(Data shown begins)
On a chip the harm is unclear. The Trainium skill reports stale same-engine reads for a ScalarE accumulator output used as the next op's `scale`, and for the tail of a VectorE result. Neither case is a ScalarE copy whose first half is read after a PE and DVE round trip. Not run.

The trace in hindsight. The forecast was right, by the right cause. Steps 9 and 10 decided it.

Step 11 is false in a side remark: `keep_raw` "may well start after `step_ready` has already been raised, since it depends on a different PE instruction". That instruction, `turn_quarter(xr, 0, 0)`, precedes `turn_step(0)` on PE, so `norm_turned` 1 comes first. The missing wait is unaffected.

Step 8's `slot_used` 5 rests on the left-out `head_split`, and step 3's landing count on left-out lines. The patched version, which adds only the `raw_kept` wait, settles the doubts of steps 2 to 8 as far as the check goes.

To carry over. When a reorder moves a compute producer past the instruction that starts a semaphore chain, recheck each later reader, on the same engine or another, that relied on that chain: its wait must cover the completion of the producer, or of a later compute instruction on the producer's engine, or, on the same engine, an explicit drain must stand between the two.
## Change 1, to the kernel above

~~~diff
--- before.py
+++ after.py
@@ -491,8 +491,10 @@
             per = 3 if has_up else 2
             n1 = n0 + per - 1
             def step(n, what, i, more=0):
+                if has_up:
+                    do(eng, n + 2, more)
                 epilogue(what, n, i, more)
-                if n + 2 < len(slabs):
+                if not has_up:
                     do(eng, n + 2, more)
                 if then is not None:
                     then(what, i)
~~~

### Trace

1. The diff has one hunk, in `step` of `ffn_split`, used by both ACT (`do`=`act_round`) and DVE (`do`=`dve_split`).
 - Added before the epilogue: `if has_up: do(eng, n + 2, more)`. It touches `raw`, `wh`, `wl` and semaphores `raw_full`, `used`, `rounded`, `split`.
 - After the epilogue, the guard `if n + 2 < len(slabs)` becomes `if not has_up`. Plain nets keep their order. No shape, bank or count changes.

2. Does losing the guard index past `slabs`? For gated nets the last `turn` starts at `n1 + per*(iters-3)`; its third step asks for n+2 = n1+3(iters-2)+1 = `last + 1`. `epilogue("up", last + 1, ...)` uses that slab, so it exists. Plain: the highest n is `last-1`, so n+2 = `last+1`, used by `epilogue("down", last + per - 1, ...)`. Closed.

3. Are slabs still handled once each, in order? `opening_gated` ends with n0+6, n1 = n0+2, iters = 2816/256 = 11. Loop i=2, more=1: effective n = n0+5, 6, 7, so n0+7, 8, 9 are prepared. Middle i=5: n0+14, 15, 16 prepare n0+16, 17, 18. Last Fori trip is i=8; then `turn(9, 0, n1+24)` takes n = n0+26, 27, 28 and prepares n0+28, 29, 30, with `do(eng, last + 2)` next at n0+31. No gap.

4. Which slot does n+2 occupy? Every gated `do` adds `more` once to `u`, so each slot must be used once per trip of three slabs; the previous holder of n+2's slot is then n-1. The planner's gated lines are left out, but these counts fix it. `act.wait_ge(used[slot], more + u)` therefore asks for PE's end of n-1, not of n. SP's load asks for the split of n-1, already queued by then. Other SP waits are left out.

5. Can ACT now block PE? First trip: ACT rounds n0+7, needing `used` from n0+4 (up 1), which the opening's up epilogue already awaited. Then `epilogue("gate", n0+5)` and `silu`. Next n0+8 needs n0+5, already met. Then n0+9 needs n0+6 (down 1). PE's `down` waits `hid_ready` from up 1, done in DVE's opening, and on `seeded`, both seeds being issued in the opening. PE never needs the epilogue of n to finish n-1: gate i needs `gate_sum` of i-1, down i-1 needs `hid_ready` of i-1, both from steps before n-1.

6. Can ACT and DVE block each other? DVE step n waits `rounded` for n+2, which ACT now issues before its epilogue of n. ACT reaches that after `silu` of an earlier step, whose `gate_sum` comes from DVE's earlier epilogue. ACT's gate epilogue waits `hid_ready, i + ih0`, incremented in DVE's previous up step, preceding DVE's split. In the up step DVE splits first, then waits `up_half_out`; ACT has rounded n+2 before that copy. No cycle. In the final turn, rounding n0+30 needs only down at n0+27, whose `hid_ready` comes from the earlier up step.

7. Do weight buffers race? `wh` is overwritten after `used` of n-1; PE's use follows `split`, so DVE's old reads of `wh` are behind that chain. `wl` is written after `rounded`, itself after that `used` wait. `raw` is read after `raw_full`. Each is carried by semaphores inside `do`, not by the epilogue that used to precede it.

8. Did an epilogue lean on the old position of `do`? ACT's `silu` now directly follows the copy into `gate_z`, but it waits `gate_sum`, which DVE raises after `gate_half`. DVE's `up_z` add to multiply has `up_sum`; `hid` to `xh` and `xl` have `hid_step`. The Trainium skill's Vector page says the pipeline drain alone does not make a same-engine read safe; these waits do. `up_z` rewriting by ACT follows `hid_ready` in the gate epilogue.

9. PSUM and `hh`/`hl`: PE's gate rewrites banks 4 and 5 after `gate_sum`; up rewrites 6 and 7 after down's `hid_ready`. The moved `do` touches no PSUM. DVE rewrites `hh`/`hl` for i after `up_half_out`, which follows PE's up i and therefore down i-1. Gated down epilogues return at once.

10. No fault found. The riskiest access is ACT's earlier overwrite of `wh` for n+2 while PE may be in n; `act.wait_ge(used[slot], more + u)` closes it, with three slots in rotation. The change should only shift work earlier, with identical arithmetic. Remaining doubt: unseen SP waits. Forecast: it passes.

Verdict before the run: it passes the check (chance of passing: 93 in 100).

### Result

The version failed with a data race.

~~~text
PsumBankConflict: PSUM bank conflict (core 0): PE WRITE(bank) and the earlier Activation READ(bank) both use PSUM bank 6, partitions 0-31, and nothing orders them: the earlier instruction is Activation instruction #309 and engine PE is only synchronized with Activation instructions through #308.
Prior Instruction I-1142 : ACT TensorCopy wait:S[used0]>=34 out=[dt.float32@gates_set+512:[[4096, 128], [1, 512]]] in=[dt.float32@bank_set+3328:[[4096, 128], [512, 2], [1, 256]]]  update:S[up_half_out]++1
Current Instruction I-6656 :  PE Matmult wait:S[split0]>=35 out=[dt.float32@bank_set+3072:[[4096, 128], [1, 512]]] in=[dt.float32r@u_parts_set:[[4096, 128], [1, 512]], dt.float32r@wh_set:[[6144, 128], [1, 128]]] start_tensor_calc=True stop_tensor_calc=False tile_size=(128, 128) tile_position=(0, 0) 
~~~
(Data shown ends)
- Work to be completed
The data should be transcribed exactly, line for line.

- Response
On a chip the harm is unclear. The Trainium skill reports stale same-engine reads for a ScalarE accumulator output used as the next op's `scale`, and for the tail of a VectorE result. Neither case is a ScalarE copy whose first half is read after a PE and DVE round trip. Not run.

The trace in hindsight. The forecast was right, by the right cause. Steps 9 and 10 decided it.

Step 11 is false in a side remark: `keep_raw` "may well start after `step_ready` has already been raised, since it depends on a different PE instruction". That instruction, `turn_quarter(xr, 0, 0)`, precedes `turn_step(0)` on PE, so `norm_turned` 1 comes first. The missing wait is unaffected.

Step 8's `slot_used` 5 rests on the left-out `head_split`, and step 3's landing count on left-out lines. The patched version, which adds only the `raw_kept` wait, settles the doubts of steps 2 to 8 as far as the check goes.

To carry over. When a reorder moves a compute producer past the instruction that starts a semaphore chain, recheck each later reader, on the same engine or another, that relied on that chain: its wait must cover the completion of the producer, or of a later compute instruction on the producer's engine, or, on the same engine, an explicit drain must stand between the two.
## Change 1, to the kernel above

~~~diff
--- before.py
+++ after.py
@@ -491,8 +491,10 @@
             per = 3 if has_up else 2
             n1 = n0 + per - 1
             def step(n, what, i, more=0):
+                if has_up:
+                    do(eng, n + 2, more)
                 epilogue(what, n, i, more)
-                if n + 2 < len(slabs):
+                if not has_up:
                     do(eng, n + 2, more)
                 if then is not None:
                     then(what, i)
~~~

### Trace

1. The diff has one hunk, in `step` of `ffn_split`, used by both ACT (`do`=`act_round`) and DVE (`do`=`dve_split`).
 - Added before the epilogue: `if has_up: do(eng, n + 2, more)`. It touches `raw`, `wh`, `wl` and semaphores `raw_full`, `used`, `rounded`, `split`.
 - After the epilogue, the guard `if n + 2 < len(slabs)` becomes `if not has_up`. Plain nets keep their order. No shape, bank or count changes.

2. Does losing the guard index past `slabs`? For gated nets the last `turn` starts at `n1 + per*(iters-3)`; its third step asks for n+2 = n1+3(iters-2)+1 = `last + 1`. `epilogue("up", last + 1, ...)` uses that slab, so it exists. Plain: the highest n is `last-1`, so n+2 = `last+1`, used by `epilogue("down", last + per - 1, ...)`. Closed.

3. Are slabs still handled once each, in order? `opening_gated` ends with n0+6, n1 = n0+2, iters = 2816/256 = 11. Loop i=2, more=1: effective n = n0+5, 6, 7, so n0+7, 8, 9 are prepared. Middle i=5: n0+14, 15, 16 prepare n0+16, 17, 18. Last Fori trip is i=8; then `turn(9, 0, n1+24)` takes n = n0+26, 27, 28 and prepares n0+28, 29, 30, with `do(eng, last + 2)` next at n0+31. No gap.

4. Which slot does n+2 occupy? Every gated `do` adds `more` once to `u`, so each slot must be used once per trip of three slabs; the previous holder of n+2's slot is then n-1. The planner's gated lines are left out, but these counts fix it. `act.wait_ge(used[slot], more + u)` therefore asks for PE's end of n-1, not of n. SP's load asks for the split of n-1, already queued by then. Other SP waits are left out.

5. Can ACT now block PE? First trip: ACT rounds n0+7, needing `used` from n0+4 (up 1), which the opening's up epilogue already awaited. Then `epilogue("gate", n0+5)` and `silu`. Next n0+8 needs n0+5, already met. Then n0+9 needs n0+6 (down 1). PE's `down` waits `hid_ready` from up 1, done in DVE's opening, and on `seeded`, both seeds being issued in the opening. PE never needs the epilogue of n to finish n-1: gate i needs `gate_sum` of i-1, down i-1 needs `hid_ready` of i-1, both from steps before n-1.

6. Can ACT and DVE block each other? DVE step n waits `rounded` for n+2, which ACT now issues before its epilogue of n. ACT reaches that after `silu` of an earlier step, whose `gate_sum` comes from DVE's earlier epilogue. ACT's gate epilogue waits `hid_ready, i + ih0`, incremented in DVE's previous up step, preceding DVE's split. In the up step DVE splits first, then waits `up_half_out`; ACT has rounded n+2 before that copy. No cycle. In the final turn, rounding n0+30 needs only down at n0+27, whose `hid_ready` comes from the earlier up step.

7. Do weight buffers race? `wh` is overwritten after `used` of n-1; PE's use follows `split`, so DVE's old reads of `wh` are behind that chain. `wl` is written after `rounded`, itself after that `used` wait. `raw` is read after `raw_full`. Each is carried by semaphores inside `do`, not by the epilogue that used to precede it.

8. Did an epilogue lean on the old position of `do`? ACT's `silu` now directly follows the copy into `gate_z`, but it waits `gate_sum`, which DVE raises after `gate_half`. DVE's `up_z` add to multiply has `up_sum`; `hid` to `xh` and `xl` have `hid_step`. The Trainium skill's Vector page says the pipeline drain alone does not make a same-engine read safe; these waits do. `up_z` rewriting by ACT follows `hid_ready` in the gate epilogue.

9. PSUM and `hh`/`hl`: PE's gate rewrites banks 4 and 5 after `gate_sum`; up rewrites 6 and 7 after down's `hid_ready`. The moved `do` touches no PSUM. DVE rewrites `hh`/`hl` for i after `up_half_out`, which follows PE's up i and therefore down i-1. Gated down epilogues return at once.

10. No fault found. The riskiest access is ACT's earlier overwrite of `wh` for n+2 while PE may be in n; `act.wait_ge(used[slot], more + u)` closes it, with three slots in rotation. The change should only shift work earlier, with identical arithmetic. Remaining doubt: unseen SP waits. Forecast: it passes.

Verdict before the run: it passes the check (chance of passing: 93 in 100).

### Result

The version failed with a data race.

~~~text
PsumBankConflict: PSUM bank conflict (core 0): PE WRITE(bank) and the earlier Activation READ(bank) both use PSUM bank 6, partitions 0-31, and nothing orders them: the earlier instruction is Activation instruction #309 and engine PE is only synchronized with Activation instructions through #308.
Prior Instruction I-1142 : ACT TensorCopy wait:S[used0]>=34 out=[dt.float32@gates_set+512:[[4096, 128], [1, 512]]] in=[dt.float32@bank_set+3328:[[4096, 128], [512, 2], [1, 256]]]  update:S[up_half_out]++1
Current Instruction I-6656 :  PE Matmult wait:S[split0]>=35 out=[dt.float32@bank_set+3072:[[4096, 128], [1, 512]]] in=[dt.float32r@u_parts_set:[[4096, 128], [1, 512]], dt.float32r@wh_set:[[6144, 128], [1, 128]]] start_tensor_calc=True stop_tensor_calc=False tile_size=(128, 128) tile_position=(0, 0) 
~~~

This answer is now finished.